**WORK ORDER**: Retype, word for word, each line between the lines holding "safe against overwriting?" and "Score banks 0", inclusive, and leave the rest of the data alone.

**EXCERPTED RECORDS**:
________________________________________

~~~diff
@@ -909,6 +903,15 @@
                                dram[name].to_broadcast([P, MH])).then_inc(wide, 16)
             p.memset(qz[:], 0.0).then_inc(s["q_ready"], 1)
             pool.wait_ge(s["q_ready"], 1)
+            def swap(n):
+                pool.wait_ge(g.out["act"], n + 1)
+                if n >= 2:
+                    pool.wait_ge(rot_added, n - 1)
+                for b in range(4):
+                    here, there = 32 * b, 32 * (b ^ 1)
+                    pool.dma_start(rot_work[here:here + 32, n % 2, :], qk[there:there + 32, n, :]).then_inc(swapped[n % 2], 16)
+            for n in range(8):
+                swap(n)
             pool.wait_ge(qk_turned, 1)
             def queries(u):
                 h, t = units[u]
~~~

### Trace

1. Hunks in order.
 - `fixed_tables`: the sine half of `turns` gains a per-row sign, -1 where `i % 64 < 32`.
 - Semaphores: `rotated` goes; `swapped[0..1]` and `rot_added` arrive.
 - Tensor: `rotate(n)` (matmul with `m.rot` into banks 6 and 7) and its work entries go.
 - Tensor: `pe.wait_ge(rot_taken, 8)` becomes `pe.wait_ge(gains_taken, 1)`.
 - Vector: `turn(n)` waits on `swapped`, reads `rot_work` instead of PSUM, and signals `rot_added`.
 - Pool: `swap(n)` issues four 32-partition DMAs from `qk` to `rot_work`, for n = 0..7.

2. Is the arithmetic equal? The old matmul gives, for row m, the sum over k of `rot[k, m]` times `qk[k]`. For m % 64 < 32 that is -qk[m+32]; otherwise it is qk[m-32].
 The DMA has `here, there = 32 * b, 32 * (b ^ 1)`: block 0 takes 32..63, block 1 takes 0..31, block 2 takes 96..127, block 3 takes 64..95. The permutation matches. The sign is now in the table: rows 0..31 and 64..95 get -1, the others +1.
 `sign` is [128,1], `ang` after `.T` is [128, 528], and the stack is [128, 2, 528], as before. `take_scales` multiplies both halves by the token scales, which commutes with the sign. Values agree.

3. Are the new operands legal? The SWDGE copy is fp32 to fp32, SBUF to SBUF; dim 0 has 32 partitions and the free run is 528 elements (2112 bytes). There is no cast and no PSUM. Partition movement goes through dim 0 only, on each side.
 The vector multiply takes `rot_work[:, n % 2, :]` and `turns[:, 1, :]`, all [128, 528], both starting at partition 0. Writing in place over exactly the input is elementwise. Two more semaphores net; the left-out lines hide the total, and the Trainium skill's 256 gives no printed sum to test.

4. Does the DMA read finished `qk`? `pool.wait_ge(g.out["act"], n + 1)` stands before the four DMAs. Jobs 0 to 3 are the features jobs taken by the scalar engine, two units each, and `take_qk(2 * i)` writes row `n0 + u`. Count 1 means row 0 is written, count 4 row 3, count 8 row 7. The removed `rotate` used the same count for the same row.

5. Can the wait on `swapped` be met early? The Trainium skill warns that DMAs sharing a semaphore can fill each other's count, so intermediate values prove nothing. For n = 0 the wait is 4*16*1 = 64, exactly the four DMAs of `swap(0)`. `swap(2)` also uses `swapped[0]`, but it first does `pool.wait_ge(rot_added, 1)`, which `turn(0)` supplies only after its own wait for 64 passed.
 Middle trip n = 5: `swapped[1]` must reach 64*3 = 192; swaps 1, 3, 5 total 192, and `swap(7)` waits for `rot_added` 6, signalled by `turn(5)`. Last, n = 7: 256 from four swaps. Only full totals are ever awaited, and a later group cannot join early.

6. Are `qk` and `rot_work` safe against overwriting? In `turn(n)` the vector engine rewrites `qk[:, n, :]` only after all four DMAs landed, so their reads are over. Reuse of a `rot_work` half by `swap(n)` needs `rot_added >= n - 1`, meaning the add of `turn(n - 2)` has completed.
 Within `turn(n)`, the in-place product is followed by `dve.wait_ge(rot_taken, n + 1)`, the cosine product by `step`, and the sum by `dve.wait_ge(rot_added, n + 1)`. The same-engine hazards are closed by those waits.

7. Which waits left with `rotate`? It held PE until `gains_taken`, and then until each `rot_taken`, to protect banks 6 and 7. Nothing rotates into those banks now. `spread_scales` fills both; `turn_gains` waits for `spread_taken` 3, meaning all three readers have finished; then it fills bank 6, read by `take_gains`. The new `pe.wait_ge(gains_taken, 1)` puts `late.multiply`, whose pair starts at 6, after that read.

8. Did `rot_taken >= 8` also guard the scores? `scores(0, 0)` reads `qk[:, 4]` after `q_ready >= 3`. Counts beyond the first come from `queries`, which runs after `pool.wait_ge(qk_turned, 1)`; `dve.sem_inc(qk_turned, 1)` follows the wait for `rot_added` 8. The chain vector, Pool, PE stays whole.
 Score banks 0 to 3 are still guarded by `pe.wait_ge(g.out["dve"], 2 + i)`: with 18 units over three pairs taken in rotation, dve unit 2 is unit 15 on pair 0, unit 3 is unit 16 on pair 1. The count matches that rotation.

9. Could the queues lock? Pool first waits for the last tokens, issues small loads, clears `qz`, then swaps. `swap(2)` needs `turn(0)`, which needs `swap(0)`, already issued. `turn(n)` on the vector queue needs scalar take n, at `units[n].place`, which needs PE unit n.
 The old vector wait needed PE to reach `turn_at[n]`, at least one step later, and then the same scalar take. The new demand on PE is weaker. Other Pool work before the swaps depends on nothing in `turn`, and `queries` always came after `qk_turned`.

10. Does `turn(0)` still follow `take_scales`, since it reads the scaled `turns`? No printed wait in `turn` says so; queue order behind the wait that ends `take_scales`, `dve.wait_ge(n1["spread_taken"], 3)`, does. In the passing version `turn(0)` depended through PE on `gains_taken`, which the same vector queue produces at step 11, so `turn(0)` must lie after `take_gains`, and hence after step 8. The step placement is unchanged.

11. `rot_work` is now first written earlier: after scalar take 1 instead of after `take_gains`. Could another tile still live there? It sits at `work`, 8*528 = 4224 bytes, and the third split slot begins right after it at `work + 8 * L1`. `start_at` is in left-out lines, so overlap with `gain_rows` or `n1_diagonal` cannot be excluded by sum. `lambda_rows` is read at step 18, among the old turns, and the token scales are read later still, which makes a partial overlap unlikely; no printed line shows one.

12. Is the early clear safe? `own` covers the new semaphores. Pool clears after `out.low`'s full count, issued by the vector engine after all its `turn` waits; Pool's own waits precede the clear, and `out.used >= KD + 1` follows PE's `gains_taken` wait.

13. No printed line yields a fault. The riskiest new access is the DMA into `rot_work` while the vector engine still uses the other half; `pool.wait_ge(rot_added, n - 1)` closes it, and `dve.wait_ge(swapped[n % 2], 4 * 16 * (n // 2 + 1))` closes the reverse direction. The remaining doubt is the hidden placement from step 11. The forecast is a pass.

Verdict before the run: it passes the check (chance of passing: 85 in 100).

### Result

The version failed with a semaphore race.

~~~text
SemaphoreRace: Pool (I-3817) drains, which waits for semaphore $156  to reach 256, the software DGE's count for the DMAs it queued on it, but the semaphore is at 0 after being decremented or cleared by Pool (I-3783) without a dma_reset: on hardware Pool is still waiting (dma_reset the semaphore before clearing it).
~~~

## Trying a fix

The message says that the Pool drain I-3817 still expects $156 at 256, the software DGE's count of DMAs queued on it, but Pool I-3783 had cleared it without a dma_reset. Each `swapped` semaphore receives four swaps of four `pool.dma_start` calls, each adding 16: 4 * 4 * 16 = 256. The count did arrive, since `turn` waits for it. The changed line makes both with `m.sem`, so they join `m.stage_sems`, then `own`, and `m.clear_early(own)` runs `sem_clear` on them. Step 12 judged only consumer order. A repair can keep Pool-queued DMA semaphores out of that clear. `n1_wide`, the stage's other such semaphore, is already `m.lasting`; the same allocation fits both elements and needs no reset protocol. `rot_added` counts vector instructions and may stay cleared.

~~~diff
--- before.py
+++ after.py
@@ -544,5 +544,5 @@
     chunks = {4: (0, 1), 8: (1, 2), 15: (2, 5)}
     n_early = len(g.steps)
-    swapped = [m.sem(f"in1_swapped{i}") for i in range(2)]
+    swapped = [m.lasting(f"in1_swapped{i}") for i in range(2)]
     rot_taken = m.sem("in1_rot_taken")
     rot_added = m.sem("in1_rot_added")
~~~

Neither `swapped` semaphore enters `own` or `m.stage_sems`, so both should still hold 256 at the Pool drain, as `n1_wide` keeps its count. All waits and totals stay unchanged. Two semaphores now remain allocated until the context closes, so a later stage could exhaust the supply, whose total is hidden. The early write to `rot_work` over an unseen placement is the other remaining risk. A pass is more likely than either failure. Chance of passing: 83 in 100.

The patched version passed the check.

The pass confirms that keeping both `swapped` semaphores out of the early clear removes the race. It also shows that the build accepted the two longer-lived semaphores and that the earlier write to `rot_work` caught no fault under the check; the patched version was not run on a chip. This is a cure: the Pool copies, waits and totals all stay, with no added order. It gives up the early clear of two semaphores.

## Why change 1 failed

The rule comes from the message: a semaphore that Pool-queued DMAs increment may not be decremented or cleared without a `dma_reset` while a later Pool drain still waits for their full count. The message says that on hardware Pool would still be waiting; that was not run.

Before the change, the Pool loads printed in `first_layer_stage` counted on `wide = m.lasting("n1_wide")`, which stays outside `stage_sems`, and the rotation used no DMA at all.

________________________________________

**WRITTEN RESPONSE**:
6. Are `qk` and `rot_work` safe against overwriting? In `turn(n)` the vector engine rewrites `qk[:, n, :]` only after all four DMAs landed, so their reads are over. Reuse of a `rot_work` half by `swap(n)` needs `rot_added >= n - 1`, meaning the add of `turn(n - 2)` has completed.
 Within `turn(n)`, the in-place product is followed by `dve.wait_ge(rot_taken, n + 1)`, the cosine product by `step`, and the sum by `dve.wait_ge(rot_added, n + 1)`. The same-engine hazards are closed by those waits.

7. Which waits left with `rotate`? It held PE until `gains_taken`, and then until each `rot_taken`, to protect banks 6 and 7. Nothing rotates into those banks now. `spread_scales` fills both; `turn_gains` waits for `spread_taken` 3, meaning all three readers have finished; then it fills bank 6, read by `take_gains`. The new `pe.wait_ge(gains_taken, 1)` puts `late.multiply`, whose pair starts at 6, after that read.

8. Did `rot_taken >= 8` also guard the scores? `scores(0, 0)` reads `qk[:, 4]` after `q_ready >= 3`. Counts beyond the first come from `queries`, which runs after `pool.wait_ge(qk_turned, 1)`; `dve.sem_inc(qk_turned, 1)` follows the wait for `rot_added` 8. The chain vector, Pool, PE stays whole.
 Score banks 0 to 3 are still guarded by `pe.wait_ge(g.out["dve"], 2 + i)`: with 18 units over three pairs taken in rotation, dve unit 2 is unit 15 on pair 0, unit 3 is unit 16 on pair 1. The count matches that rotation.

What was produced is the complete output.